EXERCISE PROMPT |
Where a line below holds the string "Host", copy that line.
-- -- --
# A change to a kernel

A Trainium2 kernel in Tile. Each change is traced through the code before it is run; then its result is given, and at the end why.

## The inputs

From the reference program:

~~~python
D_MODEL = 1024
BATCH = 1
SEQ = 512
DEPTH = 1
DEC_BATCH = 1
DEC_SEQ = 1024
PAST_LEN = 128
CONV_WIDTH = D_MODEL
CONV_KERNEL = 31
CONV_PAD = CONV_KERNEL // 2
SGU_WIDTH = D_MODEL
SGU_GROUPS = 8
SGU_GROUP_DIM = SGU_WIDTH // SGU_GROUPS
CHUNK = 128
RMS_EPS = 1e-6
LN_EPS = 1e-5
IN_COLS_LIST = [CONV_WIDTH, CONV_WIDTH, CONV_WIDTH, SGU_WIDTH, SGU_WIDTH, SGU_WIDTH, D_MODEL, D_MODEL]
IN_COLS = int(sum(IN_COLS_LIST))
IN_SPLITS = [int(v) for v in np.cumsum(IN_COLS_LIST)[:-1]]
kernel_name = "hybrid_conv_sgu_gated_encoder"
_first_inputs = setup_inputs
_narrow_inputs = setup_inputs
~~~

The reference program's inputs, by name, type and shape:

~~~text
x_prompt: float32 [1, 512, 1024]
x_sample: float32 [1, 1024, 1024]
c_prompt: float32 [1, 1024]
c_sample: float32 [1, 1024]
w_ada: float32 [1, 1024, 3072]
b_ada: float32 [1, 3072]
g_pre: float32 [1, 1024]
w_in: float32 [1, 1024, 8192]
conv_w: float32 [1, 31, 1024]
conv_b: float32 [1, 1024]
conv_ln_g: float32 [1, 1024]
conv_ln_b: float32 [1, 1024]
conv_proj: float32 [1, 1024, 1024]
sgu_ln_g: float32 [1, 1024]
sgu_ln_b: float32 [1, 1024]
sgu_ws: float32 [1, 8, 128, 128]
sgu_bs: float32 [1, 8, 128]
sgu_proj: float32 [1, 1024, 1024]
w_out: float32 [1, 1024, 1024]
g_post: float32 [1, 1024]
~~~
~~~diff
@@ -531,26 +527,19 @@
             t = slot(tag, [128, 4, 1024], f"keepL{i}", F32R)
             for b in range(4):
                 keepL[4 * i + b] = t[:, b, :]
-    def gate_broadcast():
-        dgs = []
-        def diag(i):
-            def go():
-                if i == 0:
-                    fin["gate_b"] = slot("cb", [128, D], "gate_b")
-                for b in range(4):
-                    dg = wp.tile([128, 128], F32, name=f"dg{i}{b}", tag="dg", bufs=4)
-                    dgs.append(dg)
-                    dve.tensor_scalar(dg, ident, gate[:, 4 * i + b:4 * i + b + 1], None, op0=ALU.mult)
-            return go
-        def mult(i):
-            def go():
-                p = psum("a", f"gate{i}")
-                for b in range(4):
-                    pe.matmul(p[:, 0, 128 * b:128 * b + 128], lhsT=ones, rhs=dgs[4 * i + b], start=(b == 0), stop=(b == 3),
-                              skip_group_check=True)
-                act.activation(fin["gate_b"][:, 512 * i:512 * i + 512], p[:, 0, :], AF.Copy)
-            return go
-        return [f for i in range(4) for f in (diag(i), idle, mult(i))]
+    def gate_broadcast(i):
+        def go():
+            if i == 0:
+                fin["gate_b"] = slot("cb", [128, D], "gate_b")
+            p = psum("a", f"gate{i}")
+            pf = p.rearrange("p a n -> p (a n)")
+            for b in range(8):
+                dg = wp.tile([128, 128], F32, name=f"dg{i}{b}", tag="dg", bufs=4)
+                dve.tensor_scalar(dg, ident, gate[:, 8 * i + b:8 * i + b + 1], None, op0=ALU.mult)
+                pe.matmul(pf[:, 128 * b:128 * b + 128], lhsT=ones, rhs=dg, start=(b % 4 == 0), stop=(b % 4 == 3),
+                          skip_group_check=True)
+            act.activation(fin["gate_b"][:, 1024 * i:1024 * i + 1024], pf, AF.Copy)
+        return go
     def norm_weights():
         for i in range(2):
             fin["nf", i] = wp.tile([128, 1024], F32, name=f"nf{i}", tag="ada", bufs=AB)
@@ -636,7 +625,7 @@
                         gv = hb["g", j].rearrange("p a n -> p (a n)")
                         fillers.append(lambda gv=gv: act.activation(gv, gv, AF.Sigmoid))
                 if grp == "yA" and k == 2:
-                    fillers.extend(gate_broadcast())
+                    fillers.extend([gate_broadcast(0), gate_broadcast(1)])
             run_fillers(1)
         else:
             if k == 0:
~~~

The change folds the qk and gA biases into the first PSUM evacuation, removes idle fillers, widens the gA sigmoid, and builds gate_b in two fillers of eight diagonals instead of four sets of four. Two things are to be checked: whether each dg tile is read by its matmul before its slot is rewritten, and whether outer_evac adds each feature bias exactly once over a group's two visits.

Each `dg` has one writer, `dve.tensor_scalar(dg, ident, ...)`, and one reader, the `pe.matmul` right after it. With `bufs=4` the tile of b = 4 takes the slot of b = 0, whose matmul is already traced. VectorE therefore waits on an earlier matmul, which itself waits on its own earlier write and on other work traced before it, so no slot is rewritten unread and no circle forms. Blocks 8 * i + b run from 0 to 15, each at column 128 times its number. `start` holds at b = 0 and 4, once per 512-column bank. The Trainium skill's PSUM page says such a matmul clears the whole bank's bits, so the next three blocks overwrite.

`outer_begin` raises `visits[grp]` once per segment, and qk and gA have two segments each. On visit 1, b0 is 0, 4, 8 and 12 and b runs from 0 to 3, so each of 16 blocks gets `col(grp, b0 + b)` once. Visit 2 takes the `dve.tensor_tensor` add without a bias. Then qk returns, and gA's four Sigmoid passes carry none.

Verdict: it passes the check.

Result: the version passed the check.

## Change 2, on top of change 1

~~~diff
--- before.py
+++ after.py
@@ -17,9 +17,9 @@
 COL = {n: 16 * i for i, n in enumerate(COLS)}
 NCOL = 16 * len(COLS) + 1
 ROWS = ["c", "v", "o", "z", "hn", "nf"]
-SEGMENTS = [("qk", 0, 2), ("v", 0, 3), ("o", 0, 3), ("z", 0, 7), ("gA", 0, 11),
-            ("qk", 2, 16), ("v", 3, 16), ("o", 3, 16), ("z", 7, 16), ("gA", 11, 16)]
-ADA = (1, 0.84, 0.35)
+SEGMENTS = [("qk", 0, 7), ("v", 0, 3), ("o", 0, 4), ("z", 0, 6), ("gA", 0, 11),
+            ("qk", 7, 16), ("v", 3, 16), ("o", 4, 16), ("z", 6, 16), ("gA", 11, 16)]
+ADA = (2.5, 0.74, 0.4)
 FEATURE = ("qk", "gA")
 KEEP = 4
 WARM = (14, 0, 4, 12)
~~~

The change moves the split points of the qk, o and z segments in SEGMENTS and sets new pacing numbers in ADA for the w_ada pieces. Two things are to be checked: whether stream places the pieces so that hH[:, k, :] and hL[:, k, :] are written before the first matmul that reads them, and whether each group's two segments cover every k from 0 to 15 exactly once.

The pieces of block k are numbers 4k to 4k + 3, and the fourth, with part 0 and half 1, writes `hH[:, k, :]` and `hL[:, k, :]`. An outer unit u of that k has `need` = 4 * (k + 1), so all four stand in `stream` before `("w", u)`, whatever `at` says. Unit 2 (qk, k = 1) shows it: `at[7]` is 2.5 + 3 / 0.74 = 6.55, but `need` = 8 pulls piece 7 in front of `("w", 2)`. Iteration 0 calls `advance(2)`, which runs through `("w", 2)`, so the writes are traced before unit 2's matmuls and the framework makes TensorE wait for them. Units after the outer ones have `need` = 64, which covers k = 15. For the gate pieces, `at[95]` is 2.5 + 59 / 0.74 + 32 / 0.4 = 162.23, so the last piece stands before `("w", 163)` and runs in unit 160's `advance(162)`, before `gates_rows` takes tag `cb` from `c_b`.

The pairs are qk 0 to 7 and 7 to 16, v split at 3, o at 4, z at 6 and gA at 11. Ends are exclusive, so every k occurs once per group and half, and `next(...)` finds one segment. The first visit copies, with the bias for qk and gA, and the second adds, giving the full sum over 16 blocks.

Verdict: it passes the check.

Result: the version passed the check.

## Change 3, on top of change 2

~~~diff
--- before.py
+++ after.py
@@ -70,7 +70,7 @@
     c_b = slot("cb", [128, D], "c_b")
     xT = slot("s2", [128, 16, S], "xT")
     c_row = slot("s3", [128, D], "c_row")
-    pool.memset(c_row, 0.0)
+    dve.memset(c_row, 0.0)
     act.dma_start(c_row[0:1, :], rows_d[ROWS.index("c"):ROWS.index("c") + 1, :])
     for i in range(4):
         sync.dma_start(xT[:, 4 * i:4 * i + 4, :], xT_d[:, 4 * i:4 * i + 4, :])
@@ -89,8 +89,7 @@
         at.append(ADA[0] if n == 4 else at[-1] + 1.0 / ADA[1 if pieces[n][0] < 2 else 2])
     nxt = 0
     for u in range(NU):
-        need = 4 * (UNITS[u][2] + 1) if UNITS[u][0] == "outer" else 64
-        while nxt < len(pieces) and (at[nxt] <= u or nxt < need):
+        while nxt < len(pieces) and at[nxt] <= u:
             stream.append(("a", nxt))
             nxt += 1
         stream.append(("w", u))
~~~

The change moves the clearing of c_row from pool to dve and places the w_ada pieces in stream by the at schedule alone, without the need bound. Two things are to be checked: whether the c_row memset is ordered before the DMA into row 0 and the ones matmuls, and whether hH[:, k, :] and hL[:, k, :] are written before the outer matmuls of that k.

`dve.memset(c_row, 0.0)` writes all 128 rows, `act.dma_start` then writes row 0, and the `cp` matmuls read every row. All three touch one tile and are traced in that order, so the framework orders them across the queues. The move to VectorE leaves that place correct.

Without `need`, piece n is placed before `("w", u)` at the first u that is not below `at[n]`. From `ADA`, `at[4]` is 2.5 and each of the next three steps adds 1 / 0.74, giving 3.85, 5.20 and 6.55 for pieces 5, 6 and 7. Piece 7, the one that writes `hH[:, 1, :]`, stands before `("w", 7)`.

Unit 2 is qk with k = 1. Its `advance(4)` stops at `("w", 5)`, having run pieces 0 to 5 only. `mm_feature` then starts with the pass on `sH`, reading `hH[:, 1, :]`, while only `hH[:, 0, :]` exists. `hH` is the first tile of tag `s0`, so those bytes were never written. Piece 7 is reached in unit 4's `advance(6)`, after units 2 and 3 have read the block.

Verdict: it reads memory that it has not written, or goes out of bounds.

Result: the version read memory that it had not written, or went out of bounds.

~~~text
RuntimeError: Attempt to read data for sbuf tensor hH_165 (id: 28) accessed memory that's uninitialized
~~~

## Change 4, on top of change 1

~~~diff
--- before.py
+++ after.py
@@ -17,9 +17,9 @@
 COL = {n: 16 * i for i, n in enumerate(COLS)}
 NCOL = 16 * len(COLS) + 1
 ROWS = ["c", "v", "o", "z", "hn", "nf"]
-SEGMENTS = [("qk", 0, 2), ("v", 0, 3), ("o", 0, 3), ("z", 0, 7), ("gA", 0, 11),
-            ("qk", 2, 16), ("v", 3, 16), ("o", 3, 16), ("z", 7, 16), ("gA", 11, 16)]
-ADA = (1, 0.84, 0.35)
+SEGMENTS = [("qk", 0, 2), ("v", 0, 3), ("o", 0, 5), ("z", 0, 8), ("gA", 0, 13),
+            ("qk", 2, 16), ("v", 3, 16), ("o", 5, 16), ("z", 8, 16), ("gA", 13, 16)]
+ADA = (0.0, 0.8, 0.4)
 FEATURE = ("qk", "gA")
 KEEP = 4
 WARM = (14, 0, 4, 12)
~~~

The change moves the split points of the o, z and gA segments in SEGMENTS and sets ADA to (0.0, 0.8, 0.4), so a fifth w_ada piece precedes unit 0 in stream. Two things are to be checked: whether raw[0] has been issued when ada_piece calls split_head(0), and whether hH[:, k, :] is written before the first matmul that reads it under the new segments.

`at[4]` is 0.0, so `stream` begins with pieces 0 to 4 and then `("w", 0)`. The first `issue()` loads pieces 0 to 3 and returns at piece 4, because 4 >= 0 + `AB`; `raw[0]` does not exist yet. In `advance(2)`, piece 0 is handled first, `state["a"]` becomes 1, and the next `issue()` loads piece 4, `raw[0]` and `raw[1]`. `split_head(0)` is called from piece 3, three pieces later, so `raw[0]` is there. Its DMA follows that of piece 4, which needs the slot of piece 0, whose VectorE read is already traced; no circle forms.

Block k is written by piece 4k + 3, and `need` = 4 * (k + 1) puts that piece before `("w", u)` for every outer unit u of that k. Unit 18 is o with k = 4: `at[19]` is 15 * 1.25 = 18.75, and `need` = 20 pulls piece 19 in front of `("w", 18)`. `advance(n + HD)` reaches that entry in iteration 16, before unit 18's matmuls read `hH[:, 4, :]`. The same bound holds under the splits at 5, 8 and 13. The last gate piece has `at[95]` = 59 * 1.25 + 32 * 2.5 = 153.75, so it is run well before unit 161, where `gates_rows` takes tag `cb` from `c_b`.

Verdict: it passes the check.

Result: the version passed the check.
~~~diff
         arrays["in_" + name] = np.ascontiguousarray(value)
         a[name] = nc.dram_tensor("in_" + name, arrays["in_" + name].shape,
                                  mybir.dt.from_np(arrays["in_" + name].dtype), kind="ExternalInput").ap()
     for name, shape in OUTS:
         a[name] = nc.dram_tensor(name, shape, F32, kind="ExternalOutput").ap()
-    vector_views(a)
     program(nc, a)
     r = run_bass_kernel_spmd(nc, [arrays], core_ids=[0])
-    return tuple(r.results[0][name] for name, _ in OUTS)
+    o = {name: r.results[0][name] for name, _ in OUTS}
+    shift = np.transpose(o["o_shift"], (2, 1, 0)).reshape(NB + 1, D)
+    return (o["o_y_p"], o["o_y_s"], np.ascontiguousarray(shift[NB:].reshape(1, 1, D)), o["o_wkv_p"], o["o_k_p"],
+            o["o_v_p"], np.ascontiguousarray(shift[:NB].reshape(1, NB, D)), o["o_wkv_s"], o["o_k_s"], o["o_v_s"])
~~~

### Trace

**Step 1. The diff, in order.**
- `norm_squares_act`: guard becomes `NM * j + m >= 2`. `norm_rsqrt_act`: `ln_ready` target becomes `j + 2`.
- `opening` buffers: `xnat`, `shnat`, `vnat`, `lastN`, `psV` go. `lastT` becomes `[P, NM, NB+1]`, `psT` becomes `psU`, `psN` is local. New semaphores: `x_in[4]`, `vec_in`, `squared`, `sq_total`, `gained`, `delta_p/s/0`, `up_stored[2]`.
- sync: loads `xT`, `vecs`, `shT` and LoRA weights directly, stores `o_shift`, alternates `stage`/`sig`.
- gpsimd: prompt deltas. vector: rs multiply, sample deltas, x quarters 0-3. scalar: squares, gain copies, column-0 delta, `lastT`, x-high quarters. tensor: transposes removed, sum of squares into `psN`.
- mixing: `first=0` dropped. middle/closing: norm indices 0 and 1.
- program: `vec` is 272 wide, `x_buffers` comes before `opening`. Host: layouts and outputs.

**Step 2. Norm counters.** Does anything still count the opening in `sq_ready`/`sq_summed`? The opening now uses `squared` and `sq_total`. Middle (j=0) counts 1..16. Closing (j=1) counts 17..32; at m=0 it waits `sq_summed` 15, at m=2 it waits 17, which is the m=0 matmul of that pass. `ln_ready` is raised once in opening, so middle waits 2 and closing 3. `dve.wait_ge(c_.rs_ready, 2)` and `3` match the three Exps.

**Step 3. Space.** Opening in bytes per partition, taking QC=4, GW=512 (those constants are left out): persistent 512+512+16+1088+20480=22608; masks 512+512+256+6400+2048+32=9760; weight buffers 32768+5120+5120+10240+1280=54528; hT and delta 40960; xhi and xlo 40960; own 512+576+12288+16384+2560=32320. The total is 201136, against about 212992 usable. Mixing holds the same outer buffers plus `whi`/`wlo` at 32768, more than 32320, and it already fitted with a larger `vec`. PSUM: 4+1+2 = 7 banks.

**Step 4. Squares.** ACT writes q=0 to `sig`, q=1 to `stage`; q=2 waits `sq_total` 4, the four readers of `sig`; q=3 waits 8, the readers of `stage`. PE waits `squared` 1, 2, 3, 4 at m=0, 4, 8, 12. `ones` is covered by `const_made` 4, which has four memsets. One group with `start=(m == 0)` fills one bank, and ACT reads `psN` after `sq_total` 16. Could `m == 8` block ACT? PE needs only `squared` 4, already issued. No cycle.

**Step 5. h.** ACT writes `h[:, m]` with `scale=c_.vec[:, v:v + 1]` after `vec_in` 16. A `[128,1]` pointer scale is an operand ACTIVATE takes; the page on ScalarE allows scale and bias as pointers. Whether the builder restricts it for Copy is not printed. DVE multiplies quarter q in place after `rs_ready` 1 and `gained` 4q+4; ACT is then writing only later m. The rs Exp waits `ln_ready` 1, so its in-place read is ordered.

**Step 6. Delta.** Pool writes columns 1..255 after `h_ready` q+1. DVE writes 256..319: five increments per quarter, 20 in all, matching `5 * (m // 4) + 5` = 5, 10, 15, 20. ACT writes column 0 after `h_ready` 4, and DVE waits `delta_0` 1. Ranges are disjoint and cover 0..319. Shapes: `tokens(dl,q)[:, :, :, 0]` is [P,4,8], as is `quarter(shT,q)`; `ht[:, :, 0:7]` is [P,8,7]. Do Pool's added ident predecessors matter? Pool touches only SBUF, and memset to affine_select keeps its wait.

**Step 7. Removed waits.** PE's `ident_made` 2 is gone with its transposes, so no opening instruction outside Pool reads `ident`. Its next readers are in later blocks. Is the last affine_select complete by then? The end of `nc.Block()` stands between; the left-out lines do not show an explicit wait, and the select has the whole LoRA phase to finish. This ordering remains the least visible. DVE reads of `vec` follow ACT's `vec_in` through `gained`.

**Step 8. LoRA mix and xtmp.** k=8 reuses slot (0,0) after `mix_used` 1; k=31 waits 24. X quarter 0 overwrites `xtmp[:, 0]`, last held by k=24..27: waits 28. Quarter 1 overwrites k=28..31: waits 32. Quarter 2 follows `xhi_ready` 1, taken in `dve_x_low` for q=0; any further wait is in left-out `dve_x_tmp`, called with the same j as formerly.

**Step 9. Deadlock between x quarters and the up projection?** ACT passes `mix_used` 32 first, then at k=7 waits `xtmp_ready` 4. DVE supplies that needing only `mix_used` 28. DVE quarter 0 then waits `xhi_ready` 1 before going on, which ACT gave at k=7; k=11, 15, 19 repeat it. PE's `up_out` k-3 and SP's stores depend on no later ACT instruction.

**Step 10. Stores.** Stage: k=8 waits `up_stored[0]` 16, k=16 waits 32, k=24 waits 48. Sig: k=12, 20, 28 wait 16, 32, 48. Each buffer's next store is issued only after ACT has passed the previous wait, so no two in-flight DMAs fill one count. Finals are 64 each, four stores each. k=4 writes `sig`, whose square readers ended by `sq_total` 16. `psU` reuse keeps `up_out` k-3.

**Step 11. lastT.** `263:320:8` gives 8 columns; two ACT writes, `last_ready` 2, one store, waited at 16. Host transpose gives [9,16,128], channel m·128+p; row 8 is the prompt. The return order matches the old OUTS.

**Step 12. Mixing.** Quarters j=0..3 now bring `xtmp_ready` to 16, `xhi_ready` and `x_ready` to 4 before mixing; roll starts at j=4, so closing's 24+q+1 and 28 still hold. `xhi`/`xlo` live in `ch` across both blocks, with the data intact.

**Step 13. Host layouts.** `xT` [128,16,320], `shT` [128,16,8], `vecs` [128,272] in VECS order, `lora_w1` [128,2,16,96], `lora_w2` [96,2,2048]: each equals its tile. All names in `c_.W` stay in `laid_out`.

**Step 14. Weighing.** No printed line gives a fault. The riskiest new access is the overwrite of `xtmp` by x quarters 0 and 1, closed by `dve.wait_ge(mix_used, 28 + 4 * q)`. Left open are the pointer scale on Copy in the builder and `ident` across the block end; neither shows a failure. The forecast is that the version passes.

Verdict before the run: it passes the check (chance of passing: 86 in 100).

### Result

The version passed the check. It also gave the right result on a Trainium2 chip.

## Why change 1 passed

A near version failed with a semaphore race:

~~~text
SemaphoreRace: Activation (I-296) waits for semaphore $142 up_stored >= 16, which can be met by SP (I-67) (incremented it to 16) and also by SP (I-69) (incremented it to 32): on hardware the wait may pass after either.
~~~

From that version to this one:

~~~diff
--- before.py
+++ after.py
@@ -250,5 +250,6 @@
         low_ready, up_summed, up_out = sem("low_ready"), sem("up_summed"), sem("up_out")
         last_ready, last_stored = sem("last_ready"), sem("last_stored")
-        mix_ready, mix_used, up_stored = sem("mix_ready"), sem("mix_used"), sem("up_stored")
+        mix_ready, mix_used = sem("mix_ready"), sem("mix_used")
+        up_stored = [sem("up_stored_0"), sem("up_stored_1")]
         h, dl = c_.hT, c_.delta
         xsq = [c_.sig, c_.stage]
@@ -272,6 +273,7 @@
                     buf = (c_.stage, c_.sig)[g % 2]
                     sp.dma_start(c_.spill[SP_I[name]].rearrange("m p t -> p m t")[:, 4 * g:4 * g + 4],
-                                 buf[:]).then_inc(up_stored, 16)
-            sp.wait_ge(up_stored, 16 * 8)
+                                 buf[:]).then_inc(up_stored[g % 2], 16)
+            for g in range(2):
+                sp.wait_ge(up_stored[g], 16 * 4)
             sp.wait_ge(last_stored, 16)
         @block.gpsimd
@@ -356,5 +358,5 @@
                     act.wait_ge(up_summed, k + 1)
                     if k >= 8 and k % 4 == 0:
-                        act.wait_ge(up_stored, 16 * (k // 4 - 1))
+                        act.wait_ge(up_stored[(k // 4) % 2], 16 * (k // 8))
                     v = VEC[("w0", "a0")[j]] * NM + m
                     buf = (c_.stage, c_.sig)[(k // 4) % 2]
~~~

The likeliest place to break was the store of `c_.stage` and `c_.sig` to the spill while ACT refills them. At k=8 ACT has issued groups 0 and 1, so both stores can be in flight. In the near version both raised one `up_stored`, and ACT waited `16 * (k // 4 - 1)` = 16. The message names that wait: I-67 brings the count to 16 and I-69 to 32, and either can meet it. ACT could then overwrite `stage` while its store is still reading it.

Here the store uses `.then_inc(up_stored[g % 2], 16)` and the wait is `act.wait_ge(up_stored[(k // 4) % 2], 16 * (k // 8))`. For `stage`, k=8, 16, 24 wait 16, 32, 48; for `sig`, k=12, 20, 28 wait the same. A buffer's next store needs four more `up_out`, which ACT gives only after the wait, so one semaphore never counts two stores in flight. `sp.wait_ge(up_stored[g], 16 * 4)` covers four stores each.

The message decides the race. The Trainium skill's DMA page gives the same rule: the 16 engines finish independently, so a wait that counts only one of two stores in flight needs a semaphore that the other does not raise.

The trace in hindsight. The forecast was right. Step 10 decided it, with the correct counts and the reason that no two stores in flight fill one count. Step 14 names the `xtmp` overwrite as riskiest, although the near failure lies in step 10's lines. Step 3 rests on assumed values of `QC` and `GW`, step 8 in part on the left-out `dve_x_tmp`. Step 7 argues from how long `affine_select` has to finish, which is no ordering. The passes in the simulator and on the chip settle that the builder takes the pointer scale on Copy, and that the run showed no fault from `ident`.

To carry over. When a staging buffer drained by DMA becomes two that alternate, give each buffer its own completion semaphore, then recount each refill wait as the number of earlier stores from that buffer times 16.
-- -- --
SOLVED PROBLEM |
- program: `vec` is 272 wide, `x_buffers` comes before `opening`. Host: layouts and outputs.
**Step 11. lastT.** `263:320:8` gives 8 columns; two ACT writes, `last_ready` 2, one store, waited at 16. Host transpose gives [9,16,128], channel m·128+p; row 8 is the prompt. The return order matches the old OUTS.
**Step 13. Host layouts.** `xT` [128,16,320], `shT` [128,16,8], `vecs` [128,272] in VECS order, `lora_w1` [128,2,16,96], `lora_w2` [96,2,2048]: each equals its tile. All names in `c_.W` stay in `laid_out`.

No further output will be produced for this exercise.